Task directions:
Each line that contains the string "matmul" counts once; report how many such lines appear in the data, as a number only.

──────

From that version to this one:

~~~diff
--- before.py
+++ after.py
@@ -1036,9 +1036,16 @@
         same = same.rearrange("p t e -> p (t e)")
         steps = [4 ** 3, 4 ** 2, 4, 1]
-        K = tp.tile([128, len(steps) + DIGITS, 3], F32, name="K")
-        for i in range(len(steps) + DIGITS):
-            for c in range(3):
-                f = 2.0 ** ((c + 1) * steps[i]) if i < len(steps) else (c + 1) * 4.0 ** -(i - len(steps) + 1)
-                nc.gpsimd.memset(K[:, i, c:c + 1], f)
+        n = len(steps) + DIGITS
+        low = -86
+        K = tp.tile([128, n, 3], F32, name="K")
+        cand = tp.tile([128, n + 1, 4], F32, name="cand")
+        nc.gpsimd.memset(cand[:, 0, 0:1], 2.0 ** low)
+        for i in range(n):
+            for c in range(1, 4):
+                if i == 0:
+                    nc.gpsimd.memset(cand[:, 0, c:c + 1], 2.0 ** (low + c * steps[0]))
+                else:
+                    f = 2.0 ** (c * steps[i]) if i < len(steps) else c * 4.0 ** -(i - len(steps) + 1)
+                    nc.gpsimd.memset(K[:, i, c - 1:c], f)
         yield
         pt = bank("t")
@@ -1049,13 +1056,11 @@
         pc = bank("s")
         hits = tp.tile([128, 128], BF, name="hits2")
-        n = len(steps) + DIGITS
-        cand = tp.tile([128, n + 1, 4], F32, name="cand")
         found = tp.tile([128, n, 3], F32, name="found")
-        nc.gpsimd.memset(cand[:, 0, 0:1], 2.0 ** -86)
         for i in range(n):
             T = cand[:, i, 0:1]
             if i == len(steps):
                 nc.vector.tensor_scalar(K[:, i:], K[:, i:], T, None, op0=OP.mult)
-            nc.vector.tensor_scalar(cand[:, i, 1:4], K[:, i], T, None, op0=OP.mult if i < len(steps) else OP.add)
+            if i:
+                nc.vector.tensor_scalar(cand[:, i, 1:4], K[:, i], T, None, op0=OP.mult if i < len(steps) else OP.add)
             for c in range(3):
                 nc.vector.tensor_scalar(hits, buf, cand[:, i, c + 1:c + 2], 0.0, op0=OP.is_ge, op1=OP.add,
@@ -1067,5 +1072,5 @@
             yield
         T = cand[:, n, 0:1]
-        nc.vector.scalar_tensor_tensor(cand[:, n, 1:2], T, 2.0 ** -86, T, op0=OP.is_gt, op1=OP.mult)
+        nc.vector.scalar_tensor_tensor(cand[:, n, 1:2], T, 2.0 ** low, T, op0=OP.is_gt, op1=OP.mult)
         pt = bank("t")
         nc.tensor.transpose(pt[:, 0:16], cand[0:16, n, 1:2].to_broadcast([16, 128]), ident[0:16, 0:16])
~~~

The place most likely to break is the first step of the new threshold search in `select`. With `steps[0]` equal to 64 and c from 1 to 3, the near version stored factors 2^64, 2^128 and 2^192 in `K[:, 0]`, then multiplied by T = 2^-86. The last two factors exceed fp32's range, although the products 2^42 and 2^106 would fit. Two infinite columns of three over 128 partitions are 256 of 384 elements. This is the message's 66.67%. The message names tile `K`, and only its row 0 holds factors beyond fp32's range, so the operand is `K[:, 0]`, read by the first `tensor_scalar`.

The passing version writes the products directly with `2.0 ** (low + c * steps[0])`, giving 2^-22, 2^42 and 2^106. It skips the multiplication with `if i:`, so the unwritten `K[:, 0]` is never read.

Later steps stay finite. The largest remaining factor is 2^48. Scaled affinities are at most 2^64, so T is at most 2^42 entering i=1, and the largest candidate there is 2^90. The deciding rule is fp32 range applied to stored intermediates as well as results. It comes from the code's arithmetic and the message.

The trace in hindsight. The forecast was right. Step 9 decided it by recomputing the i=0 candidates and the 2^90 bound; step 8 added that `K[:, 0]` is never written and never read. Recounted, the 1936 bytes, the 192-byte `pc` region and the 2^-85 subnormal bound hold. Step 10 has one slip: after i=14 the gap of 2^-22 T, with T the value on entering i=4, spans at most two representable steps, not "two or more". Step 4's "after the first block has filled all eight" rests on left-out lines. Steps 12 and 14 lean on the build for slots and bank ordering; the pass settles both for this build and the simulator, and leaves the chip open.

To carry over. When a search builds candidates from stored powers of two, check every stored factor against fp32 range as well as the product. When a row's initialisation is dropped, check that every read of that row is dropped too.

──────

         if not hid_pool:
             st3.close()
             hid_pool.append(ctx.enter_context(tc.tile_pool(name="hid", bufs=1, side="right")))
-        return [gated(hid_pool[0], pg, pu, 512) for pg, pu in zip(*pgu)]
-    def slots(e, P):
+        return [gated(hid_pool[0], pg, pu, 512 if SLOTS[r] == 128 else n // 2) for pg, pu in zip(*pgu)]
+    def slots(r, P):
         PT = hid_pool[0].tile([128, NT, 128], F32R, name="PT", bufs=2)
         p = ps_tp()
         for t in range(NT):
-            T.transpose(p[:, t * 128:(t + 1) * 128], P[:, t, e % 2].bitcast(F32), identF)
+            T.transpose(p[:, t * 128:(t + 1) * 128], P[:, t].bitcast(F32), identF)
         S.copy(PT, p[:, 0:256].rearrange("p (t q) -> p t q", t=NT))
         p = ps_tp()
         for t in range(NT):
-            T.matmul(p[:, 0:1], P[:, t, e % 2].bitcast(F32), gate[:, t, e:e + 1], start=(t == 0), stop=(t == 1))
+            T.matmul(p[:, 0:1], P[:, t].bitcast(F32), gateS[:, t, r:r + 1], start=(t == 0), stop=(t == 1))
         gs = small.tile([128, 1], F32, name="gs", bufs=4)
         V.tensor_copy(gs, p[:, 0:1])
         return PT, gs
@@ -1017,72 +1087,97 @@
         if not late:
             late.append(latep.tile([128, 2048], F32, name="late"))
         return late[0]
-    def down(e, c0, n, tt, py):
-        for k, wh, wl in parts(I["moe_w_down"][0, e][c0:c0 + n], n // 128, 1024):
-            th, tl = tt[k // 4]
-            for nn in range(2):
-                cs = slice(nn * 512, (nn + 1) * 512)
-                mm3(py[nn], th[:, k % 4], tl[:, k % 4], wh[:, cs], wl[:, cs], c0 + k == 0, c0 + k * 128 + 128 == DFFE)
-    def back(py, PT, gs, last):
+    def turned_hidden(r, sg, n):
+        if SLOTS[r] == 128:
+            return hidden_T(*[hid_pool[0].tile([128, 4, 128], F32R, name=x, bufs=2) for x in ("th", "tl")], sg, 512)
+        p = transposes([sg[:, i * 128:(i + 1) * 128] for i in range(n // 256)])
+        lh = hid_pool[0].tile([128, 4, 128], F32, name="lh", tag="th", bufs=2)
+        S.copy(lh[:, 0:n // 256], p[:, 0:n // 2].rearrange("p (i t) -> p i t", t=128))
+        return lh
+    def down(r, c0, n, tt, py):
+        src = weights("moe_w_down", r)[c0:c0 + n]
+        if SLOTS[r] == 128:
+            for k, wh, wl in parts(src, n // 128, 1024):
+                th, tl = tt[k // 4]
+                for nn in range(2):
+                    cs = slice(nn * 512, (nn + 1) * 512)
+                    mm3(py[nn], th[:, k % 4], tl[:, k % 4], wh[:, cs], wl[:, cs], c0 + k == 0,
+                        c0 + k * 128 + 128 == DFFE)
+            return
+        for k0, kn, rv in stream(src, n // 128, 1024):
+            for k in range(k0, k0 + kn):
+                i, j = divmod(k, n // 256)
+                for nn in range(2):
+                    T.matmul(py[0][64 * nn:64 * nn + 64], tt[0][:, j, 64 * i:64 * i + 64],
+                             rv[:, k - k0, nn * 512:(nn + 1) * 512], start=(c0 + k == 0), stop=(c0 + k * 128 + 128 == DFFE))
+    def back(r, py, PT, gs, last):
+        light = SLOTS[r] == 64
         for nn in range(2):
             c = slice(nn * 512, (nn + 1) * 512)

──────

Finished task:
3